──────── Dataset records ────────

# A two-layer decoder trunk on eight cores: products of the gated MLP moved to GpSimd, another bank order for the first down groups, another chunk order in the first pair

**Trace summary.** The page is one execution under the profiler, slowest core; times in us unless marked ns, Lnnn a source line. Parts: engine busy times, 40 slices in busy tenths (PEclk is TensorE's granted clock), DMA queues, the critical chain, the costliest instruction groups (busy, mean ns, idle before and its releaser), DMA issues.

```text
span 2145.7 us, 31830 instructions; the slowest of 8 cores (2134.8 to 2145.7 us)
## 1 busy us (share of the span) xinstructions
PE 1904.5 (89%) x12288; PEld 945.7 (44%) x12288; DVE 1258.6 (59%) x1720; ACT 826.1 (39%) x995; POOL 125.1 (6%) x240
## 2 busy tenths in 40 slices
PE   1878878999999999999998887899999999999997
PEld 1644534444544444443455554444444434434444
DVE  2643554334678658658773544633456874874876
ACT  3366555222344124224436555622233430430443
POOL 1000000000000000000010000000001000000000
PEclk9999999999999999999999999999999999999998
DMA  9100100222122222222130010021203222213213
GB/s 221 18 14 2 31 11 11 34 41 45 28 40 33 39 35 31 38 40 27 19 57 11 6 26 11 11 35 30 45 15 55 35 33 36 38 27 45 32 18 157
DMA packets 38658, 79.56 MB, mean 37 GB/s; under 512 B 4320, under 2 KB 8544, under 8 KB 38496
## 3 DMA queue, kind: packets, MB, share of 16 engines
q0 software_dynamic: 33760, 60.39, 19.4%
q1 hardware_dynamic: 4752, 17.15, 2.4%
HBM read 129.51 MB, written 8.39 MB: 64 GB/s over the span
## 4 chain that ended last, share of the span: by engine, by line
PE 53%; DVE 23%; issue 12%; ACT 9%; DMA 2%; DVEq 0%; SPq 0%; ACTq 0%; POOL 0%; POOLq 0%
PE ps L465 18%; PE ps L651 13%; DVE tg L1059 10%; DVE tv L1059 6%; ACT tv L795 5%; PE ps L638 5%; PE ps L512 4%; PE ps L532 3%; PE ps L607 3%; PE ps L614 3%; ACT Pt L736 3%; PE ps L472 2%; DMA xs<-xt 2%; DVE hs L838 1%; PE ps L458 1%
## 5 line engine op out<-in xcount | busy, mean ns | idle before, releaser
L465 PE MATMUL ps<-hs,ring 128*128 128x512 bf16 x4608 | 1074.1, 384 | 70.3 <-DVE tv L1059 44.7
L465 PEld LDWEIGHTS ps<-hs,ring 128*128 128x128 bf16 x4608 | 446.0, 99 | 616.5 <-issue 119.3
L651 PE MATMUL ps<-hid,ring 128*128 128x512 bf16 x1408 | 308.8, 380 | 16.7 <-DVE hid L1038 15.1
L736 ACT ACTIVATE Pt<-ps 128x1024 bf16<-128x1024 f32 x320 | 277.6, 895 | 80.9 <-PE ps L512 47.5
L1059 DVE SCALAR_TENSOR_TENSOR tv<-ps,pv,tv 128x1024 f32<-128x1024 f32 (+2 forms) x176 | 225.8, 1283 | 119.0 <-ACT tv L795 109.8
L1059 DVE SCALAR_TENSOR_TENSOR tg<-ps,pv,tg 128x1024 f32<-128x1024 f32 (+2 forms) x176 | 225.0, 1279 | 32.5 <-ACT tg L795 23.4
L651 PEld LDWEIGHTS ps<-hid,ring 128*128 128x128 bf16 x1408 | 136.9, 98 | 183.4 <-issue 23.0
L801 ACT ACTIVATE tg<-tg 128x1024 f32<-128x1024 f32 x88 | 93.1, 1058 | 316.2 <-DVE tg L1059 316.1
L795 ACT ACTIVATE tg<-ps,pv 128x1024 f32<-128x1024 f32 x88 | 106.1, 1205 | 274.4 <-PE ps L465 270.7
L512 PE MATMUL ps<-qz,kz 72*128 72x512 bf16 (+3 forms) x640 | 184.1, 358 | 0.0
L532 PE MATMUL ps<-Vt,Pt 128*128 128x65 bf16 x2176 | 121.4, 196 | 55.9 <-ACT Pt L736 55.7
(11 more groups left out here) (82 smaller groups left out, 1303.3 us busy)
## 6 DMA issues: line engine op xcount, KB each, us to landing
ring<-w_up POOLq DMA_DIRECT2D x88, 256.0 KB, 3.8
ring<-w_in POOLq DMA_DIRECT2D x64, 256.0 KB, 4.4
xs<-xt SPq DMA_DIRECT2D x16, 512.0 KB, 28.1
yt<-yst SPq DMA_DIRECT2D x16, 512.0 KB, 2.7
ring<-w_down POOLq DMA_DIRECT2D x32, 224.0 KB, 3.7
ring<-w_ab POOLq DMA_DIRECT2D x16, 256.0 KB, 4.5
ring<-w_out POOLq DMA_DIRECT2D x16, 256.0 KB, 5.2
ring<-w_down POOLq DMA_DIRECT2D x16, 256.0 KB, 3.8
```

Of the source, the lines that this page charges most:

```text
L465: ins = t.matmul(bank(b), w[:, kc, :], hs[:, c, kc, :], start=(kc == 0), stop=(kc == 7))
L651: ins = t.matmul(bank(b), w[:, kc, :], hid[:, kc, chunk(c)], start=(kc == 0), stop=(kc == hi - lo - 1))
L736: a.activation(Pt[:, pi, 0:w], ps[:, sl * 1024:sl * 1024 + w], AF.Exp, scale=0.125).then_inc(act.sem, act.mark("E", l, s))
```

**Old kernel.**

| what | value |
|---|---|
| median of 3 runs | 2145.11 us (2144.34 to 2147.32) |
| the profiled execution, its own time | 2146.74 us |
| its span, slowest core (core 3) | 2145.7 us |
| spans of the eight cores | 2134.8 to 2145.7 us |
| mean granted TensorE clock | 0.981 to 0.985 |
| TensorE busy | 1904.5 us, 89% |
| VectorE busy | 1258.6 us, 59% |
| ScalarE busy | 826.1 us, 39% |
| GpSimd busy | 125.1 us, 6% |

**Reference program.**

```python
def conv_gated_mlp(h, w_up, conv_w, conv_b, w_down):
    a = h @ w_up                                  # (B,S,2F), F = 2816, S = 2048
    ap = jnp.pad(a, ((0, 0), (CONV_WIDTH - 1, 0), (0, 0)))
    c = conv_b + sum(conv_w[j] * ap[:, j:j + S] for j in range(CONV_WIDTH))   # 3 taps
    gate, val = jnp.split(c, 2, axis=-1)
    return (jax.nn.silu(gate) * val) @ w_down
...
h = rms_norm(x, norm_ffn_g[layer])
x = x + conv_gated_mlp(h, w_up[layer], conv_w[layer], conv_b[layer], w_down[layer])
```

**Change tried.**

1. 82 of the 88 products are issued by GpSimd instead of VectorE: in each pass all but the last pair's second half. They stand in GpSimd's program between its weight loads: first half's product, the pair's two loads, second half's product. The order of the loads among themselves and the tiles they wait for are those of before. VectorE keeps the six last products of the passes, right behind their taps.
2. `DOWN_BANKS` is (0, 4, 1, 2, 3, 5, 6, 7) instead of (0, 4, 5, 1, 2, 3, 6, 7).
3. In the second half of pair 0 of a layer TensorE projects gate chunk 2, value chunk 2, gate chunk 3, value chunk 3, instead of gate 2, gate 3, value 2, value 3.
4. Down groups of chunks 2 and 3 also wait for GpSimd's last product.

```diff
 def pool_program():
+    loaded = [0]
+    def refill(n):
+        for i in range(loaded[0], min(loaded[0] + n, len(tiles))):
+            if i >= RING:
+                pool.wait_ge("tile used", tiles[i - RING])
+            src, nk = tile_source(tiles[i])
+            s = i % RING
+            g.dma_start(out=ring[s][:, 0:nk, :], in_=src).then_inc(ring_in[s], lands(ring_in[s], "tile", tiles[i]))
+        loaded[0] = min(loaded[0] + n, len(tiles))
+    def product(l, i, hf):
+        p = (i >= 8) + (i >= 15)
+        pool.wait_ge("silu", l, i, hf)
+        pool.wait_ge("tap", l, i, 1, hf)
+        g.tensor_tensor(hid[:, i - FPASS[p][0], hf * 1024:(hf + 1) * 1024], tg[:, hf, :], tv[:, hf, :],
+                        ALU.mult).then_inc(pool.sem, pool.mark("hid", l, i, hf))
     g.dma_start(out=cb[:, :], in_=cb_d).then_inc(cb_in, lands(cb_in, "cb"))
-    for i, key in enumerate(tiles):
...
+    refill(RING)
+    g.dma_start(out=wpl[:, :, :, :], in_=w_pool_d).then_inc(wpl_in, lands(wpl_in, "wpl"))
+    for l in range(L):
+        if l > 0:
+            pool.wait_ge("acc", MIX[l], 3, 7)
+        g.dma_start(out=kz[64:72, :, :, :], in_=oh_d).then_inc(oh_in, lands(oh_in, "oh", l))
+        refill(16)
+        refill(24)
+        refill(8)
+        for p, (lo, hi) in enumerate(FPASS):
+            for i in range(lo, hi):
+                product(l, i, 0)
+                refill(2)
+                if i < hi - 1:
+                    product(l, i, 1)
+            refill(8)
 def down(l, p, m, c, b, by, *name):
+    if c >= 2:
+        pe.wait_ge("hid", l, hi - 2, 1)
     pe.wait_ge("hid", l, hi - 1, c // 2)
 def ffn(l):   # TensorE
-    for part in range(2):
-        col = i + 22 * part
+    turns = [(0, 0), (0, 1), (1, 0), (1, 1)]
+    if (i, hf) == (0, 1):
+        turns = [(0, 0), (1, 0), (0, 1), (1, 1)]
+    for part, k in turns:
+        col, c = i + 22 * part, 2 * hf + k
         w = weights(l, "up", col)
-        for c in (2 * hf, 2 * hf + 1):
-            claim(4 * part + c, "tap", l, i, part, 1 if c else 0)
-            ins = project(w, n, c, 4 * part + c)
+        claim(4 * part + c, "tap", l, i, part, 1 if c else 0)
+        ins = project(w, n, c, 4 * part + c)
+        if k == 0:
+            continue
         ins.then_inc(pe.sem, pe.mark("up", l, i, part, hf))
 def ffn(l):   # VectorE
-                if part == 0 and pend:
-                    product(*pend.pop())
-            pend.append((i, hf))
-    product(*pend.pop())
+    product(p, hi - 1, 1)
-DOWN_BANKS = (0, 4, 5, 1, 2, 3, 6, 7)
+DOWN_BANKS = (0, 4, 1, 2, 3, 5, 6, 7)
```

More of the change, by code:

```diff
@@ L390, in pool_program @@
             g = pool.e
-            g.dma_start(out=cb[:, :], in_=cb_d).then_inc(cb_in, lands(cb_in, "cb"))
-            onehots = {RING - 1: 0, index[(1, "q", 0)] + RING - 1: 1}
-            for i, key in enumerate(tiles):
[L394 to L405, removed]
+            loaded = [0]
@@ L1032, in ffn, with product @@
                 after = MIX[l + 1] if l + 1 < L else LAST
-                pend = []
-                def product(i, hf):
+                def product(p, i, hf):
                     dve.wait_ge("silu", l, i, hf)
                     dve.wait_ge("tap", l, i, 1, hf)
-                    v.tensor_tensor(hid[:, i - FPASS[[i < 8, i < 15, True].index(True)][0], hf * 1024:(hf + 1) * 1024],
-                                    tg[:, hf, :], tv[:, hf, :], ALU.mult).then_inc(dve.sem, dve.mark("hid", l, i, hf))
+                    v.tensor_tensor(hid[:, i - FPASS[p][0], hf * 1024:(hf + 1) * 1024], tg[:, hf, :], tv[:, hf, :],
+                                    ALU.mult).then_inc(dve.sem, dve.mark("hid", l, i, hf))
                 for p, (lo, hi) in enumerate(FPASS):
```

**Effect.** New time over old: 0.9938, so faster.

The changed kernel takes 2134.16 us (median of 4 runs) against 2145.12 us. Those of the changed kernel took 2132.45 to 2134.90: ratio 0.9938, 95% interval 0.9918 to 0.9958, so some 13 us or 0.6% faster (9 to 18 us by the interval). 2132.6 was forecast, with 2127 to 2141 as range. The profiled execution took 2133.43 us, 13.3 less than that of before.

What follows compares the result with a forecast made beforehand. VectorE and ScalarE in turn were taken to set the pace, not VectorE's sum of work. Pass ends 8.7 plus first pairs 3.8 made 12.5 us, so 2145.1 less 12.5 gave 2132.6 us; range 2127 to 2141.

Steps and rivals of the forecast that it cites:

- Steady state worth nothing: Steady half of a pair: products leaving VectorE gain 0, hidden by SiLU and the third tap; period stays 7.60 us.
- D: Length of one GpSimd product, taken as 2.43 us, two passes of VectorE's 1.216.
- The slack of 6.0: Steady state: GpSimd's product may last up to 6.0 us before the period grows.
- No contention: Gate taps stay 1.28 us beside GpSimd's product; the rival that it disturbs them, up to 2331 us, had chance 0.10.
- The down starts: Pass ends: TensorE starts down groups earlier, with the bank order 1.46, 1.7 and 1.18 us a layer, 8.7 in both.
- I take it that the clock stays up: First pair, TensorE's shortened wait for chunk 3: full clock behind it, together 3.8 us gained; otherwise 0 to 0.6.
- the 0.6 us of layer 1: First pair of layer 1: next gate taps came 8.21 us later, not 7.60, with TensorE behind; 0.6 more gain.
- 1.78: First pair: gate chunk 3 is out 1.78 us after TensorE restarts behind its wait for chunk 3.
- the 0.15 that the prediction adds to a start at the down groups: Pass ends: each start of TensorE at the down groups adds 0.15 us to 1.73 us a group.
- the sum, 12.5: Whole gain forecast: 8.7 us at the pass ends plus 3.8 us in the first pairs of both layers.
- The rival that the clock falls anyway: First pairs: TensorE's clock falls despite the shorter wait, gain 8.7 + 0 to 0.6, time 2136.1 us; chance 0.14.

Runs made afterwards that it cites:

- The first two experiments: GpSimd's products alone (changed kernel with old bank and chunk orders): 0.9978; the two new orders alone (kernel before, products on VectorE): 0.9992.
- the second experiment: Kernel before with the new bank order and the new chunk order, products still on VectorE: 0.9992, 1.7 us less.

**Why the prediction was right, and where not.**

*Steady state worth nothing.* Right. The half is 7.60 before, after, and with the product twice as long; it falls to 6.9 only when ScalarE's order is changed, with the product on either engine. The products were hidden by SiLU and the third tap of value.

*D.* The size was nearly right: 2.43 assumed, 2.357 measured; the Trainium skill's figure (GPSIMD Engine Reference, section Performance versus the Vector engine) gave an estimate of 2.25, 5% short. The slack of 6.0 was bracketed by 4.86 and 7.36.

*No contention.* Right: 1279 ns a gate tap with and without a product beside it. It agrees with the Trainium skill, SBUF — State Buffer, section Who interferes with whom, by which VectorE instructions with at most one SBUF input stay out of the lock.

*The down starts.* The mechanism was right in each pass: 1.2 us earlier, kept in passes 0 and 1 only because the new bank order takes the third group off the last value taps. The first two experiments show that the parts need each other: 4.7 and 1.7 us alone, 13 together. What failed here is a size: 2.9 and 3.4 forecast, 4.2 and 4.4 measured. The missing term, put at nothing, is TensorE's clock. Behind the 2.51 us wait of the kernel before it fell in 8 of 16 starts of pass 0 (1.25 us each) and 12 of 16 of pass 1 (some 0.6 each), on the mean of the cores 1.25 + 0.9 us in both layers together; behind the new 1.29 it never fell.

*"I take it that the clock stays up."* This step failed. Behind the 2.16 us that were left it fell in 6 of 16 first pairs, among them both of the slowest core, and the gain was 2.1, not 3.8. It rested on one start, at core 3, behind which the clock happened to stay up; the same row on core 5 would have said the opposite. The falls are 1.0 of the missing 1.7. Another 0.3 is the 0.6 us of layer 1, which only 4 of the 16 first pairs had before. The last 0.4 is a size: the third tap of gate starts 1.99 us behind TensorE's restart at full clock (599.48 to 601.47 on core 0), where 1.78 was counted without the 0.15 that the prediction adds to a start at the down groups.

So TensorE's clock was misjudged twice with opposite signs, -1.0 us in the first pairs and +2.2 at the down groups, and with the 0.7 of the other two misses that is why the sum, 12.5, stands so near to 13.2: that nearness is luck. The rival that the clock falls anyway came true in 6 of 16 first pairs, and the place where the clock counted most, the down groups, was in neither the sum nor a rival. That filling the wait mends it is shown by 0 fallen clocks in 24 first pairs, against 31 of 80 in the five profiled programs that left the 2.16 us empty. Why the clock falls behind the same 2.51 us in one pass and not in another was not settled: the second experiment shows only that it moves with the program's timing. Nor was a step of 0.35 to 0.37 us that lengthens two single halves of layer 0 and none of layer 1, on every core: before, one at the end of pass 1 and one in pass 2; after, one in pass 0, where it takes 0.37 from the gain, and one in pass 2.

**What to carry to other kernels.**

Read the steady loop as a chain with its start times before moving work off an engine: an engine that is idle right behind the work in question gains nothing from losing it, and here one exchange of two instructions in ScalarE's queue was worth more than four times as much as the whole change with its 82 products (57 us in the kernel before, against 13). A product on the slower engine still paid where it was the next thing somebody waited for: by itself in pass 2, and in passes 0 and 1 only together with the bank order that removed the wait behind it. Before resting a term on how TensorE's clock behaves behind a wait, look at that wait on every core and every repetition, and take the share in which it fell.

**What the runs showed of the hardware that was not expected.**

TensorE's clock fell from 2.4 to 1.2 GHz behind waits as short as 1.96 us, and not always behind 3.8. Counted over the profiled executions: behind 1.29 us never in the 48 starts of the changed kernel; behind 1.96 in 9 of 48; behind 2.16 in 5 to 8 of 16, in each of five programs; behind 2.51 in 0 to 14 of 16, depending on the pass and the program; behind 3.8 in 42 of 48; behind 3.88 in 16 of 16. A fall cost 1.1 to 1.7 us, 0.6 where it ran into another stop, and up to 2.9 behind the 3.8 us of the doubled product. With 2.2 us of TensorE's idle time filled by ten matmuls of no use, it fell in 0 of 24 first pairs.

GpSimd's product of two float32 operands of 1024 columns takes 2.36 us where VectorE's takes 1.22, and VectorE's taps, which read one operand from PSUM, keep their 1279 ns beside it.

────────

# Aim of the exercise
In the records above, find each line that mentions the string "mult", then copy it.

# Solution to the exercise
+                        ALU.mult).then_inc(pool.sem, pool.mark("hid", l, i, hf))
-                                    tg[:, hf, :], tv[:, hf, :], ALU.mult).then_inc(dve.sem, dve.mark("hid", l, i, hf))
+                                    ALU.mult).then_inc(dve.sem, dve.mark("hid", l, i, hf))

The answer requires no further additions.